=== GIVEN DATA ===

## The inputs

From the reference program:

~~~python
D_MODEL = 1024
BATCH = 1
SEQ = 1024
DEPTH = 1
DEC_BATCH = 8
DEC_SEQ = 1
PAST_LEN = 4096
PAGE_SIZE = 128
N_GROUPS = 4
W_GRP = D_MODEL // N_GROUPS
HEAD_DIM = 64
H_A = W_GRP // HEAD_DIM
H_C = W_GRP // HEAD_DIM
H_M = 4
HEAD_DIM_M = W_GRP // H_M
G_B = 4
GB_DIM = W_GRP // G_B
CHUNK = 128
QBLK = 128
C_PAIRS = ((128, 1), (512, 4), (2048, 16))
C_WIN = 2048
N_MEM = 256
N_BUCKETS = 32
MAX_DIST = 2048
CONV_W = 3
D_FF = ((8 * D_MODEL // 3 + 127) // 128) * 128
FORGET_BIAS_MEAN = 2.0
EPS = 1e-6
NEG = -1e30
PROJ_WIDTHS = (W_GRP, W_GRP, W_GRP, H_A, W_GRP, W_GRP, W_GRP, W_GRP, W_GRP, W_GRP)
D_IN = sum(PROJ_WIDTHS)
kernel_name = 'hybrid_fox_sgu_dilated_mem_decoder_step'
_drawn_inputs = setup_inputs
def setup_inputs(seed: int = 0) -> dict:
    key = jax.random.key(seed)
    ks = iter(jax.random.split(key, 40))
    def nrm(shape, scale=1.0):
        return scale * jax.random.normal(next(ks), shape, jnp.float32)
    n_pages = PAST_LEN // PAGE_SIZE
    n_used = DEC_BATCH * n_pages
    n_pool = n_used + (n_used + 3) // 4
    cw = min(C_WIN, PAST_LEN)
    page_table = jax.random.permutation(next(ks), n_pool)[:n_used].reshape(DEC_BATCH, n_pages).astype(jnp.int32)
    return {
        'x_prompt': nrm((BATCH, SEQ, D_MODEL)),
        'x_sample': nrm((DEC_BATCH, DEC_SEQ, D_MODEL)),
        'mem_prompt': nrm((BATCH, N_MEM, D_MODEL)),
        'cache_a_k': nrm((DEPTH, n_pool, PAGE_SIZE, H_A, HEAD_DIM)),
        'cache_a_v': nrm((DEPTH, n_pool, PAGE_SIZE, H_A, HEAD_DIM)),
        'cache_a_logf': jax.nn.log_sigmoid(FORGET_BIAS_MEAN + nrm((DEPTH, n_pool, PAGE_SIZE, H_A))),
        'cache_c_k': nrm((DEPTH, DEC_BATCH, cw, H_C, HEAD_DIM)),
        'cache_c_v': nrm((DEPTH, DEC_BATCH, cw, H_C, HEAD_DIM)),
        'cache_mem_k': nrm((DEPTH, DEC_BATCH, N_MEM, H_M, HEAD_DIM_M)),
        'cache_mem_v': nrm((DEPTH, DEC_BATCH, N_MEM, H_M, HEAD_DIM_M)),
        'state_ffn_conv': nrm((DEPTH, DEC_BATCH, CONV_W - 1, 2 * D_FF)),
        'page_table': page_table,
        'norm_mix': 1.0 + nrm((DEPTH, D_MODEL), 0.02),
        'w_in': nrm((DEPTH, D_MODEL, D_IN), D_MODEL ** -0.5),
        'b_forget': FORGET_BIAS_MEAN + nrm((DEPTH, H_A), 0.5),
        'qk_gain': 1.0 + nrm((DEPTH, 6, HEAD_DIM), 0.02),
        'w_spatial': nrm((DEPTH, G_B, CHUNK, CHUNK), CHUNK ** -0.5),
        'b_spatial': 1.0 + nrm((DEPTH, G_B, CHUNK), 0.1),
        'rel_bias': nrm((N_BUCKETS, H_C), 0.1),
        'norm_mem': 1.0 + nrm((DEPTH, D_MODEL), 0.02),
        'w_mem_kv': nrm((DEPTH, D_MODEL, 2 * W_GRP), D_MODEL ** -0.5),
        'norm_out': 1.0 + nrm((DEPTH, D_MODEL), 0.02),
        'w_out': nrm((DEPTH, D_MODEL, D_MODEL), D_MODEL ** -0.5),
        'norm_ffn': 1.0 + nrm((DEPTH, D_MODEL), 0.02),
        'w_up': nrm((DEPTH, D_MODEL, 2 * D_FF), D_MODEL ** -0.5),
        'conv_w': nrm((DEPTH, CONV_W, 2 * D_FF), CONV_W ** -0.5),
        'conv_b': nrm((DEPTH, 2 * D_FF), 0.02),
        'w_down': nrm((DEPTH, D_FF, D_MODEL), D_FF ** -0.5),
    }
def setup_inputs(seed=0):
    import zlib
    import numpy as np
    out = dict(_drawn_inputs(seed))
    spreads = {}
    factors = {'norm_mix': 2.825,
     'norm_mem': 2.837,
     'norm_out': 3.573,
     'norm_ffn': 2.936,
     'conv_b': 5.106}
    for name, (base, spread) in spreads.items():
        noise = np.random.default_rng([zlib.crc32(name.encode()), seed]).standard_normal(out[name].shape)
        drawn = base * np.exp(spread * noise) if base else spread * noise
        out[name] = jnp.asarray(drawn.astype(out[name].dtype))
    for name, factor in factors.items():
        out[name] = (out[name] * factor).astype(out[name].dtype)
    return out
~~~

===

An exact copy of the lines above, from the one containing "CHUNK = 128" through the one containing "W_GRP, W_GRP, W_GRP)", is the whole of the answer.

# ANSWER SPACE:
CHUNK = 128
QBLK = 128
C_PAIRS = ((128, 1), (512, 4), (2048, 16))
C_WIN = 2048
N_MEM = 256
N_BUCKETS = 32
MAX_DIST = 2048
CONV_W = 3
D_FF = ((8 * D_MODEL // 3 + 127) // 128) * 128
FORGET_BIAS_MEAN = 2.0
EPS = 1e-6
NEG = -1e30
PROJ_WIDTHS = (W_GRP, W_GRP, W_GRP, H_A, W_GRP, W_GRP, W_GRP, W_GRP, W_GRP, W_GRP)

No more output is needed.